- [Collection entries]:

+---+

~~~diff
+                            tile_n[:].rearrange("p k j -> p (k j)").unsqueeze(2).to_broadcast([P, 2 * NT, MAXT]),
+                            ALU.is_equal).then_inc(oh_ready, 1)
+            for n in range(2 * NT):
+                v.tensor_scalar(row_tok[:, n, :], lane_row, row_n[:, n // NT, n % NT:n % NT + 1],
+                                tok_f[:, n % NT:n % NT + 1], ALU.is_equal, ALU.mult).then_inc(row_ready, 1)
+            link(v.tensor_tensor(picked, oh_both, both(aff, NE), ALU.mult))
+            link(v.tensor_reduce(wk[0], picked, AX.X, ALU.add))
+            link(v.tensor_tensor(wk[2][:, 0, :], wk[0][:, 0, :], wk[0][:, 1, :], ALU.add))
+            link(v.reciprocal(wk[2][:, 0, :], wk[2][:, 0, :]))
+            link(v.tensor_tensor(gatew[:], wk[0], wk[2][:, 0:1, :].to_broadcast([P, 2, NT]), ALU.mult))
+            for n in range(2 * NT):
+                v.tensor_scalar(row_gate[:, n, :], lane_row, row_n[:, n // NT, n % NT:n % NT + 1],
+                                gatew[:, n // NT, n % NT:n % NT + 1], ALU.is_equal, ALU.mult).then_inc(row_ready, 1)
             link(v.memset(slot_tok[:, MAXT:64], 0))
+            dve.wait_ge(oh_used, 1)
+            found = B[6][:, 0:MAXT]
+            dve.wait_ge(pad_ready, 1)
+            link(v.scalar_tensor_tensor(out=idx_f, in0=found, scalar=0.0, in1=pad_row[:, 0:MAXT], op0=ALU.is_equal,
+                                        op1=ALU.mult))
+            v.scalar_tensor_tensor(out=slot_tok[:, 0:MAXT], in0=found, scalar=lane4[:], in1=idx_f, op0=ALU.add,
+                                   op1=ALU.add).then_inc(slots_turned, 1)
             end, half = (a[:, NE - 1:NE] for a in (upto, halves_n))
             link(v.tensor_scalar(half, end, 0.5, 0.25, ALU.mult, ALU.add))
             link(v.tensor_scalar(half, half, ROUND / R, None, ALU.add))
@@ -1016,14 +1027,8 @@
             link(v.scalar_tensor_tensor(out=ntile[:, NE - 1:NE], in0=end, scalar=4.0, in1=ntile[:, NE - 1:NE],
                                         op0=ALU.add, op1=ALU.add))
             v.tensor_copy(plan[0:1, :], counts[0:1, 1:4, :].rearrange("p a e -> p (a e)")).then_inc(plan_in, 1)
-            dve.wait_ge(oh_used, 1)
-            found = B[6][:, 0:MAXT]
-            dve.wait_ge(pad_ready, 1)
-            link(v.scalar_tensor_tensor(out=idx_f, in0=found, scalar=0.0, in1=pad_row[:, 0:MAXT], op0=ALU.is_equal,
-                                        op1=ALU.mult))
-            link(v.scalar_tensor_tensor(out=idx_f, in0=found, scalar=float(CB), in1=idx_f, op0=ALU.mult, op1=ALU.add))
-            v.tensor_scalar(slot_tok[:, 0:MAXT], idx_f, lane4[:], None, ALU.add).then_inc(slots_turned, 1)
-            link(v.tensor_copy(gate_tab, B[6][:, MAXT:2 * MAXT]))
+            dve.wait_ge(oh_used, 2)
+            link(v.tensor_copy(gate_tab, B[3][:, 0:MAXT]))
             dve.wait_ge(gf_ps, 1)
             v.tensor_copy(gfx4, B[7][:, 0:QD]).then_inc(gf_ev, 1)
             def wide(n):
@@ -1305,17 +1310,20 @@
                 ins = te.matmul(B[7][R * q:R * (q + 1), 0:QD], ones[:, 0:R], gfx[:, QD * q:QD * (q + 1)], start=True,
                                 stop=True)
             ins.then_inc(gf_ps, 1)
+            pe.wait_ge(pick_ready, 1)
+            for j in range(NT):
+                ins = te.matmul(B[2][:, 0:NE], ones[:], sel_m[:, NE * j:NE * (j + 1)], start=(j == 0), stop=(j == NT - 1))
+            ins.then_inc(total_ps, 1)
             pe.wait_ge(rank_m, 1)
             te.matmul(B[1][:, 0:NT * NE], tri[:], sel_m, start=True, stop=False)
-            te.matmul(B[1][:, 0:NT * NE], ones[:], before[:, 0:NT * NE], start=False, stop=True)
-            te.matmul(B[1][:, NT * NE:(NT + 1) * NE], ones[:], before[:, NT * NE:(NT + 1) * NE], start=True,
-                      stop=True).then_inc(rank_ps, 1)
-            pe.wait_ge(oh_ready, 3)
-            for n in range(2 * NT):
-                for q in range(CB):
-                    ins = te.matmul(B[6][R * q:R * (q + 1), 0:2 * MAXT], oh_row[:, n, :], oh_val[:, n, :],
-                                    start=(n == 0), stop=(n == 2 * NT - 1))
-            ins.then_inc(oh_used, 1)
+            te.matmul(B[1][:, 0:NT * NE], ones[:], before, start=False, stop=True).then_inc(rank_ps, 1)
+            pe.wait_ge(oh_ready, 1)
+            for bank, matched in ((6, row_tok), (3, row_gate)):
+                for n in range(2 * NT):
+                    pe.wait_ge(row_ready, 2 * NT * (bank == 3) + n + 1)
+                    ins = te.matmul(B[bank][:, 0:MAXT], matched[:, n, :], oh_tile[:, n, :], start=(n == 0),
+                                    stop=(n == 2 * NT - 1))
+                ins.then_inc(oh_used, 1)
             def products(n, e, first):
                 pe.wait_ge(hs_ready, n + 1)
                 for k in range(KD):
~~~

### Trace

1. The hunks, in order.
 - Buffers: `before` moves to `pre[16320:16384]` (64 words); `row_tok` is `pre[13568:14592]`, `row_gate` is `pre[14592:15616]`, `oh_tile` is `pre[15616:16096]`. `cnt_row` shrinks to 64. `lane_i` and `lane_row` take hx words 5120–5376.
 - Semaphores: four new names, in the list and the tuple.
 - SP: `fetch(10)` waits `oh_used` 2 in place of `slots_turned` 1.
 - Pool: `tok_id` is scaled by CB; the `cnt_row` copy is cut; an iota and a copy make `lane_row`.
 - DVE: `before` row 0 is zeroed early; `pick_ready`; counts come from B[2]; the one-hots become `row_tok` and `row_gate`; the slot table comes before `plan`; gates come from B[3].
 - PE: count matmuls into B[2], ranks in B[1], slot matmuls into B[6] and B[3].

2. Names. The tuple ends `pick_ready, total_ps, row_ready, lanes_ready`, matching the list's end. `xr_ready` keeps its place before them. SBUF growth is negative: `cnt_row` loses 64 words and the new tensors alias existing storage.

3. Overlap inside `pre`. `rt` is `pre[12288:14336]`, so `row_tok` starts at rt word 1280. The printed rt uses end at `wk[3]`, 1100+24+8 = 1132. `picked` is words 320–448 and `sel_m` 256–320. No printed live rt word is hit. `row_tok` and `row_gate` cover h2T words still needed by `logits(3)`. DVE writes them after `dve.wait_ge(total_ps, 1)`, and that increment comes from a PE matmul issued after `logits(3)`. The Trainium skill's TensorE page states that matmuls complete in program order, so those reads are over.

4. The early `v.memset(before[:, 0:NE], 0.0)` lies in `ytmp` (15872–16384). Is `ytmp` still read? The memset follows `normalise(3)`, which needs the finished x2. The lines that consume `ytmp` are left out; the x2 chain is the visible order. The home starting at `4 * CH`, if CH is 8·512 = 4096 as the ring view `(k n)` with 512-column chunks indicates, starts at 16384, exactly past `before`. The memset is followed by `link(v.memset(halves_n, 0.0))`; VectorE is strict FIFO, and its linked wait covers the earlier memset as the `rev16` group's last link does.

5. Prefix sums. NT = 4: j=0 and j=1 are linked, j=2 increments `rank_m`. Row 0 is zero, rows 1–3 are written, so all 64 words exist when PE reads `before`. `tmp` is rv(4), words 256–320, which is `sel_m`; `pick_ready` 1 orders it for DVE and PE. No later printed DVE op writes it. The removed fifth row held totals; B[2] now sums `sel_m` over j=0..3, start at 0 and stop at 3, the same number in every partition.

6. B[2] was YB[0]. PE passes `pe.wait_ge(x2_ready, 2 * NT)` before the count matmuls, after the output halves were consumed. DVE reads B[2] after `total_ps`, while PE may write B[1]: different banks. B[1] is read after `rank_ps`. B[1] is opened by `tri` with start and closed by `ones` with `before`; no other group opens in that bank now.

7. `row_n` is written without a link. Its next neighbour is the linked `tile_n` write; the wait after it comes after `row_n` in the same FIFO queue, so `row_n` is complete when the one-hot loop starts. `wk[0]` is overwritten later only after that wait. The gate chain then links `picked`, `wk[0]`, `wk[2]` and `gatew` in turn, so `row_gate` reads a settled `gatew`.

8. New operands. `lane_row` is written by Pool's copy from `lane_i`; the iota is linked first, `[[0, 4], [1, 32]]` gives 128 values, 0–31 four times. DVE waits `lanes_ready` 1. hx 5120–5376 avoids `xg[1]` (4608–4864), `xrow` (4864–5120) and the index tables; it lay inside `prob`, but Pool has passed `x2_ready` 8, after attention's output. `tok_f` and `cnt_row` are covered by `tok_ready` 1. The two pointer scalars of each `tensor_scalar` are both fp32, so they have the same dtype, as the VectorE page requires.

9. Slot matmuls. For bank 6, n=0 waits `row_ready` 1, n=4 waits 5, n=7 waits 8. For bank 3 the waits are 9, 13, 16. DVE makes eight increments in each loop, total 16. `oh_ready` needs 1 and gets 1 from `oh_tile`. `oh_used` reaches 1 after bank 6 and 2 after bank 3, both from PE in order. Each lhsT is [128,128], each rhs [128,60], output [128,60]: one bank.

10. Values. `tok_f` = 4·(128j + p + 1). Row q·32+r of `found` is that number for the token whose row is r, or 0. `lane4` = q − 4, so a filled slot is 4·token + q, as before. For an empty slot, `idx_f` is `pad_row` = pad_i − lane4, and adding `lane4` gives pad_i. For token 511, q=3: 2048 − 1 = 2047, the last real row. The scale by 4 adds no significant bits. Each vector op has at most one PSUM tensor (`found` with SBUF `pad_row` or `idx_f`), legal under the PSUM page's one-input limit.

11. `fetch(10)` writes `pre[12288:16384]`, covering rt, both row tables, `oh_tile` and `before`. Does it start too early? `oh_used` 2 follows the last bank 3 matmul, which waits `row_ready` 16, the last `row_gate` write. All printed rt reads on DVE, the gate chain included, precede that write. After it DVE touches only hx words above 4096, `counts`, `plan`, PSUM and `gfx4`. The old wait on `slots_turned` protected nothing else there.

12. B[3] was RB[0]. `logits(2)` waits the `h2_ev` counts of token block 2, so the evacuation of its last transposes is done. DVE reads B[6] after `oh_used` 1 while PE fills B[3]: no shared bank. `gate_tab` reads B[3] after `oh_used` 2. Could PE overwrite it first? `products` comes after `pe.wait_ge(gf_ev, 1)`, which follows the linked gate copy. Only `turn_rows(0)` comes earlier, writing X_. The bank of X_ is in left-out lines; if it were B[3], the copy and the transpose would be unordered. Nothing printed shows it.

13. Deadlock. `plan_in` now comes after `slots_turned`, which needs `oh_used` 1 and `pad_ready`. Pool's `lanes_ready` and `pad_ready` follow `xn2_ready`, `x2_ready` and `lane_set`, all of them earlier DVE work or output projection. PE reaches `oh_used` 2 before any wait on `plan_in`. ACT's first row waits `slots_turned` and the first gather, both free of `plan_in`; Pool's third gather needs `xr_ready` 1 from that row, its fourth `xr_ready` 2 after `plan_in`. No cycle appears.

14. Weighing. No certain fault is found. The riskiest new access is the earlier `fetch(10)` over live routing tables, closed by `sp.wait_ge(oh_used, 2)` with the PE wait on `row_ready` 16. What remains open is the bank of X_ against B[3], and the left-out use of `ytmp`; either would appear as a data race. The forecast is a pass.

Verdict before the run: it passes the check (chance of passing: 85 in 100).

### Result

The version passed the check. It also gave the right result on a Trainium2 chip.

+---+

- [REQUIREMENT]:
Determine how many lines above hold the word "list", then give only that number.

- [EXERCISE RESPONSE]:
2